## About this task
Look through the listing and locate every line containing the word "timeline"; copy those lines.

## Data provided

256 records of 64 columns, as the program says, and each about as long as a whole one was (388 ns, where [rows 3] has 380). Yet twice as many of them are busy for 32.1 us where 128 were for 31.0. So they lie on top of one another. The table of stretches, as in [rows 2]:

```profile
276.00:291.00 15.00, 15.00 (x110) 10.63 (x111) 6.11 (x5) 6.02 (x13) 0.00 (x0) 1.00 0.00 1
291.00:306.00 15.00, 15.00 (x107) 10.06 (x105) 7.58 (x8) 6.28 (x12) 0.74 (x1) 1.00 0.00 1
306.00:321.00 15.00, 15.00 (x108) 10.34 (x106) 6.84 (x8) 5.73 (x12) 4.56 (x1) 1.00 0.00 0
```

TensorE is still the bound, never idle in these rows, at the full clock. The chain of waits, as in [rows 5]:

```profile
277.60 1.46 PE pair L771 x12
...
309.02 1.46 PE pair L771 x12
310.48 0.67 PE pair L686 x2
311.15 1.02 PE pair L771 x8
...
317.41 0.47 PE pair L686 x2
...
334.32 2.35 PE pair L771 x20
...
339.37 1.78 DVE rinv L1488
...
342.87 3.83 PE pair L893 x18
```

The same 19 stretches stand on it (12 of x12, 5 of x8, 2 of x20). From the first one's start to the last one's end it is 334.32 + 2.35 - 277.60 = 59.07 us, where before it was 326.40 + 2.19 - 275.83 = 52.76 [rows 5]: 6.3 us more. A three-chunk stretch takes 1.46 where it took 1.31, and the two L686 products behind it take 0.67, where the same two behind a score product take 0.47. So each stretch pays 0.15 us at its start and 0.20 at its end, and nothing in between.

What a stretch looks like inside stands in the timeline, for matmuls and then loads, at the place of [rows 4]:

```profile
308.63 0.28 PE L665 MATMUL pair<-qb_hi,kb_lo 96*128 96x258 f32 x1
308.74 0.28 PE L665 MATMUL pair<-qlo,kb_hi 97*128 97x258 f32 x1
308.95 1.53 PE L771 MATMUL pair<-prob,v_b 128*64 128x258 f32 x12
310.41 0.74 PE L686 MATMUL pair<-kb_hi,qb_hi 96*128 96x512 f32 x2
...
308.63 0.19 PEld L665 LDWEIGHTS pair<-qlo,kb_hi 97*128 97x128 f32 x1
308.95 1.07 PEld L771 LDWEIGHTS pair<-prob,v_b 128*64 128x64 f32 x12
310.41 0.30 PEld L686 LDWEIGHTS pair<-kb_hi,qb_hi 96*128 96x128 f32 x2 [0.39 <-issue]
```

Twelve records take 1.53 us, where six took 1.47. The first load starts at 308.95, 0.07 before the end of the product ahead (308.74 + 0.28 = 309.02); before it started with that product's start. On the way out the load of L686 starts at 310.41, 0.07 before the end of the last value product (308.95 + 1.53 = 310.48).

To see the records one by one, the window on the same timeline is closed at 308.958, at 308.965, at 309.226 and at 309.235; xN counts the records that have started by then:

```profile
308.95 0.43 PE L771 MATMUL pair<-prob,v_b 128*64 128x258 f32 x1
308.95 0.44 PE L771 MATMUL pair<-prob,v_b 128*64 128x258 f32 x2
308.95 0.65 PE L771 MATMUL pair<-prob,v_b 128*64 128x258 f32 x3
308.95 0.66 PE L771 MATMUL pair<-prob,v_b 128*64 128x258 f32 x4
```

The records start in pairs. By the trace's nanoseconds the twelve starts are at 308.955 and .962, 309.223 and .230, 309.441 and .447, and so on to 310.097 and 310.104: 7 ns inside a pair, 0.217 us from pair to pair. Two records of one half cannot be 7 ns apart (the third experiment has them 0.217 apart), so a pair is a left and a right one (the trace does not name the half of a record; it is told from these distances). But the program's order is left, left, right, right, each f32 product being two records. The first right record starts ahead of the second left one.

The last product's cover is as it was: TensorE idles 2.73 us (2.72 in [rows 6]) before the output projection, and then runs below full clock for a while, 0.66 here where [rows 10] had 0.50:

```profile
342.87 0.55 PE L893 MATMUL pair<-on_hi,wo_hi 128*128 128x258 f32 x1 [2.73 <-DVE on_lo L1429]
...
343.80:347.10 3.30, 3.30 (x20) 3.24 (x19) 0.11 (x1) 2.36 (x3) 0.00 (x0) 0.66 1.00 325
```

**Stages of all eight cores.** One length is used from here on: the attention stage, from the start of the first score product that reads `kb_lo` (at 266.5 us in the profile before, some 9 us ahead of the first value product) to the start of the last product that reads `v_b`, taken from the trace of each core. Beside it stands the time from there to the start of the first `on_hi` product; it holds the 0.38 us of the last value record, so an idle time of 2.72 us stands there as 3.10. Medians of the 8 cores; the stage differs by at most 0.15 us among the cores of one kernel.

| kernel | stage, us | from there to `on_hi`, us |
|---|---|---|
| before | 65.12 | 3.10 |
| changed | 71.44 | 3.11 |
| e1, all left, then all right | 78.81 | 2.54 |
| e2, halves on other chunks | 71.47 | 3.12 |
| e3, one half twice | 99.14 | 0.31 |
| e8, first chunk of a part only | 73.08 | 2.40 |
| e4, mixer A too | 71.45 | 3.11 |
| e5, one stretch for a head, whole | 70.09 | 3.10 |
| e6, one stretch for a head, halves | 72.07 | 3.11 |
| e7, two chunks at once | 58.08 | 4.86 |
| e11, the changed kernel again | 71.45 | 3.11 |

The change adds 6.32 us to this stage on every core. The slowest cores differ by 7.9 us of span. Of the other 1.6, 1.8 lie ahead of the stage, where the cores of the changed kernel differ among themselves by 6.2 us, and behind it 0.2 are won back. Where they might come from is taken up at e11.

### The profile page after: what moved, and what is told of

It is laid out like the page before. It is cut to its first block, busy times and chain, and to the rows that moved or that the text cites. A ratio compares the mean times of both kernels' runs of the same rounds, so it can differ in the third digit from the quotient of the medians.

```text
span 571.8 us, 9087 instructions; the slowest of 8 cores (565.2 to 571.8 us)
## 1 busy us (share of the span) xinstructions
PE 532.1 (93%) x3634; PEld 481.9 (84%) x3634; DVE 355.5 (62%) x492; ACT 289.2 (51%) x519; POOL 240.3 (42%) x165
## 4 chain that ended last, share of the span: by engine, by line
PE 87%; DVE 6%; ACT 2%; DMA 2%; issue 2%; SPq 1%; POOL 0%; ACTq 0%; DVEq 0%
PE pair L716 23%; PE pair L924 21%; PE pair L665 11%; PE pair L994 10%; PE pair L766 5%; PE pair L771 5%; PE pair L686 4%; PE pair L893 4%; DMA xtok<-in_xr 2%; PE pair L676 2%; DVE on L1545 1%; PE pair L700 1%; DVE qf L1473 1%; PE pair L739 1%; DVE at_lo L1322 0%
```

## Finished exercise
What a stretch looks like inside stands in the timeline, for matmuls and then loads, at the place of [rows 4]:
To see the records one by one, the window on the same timeline is closed at 308.958, at 308.965, at 309.226 and at 309.235; xN counts the records that have started by then:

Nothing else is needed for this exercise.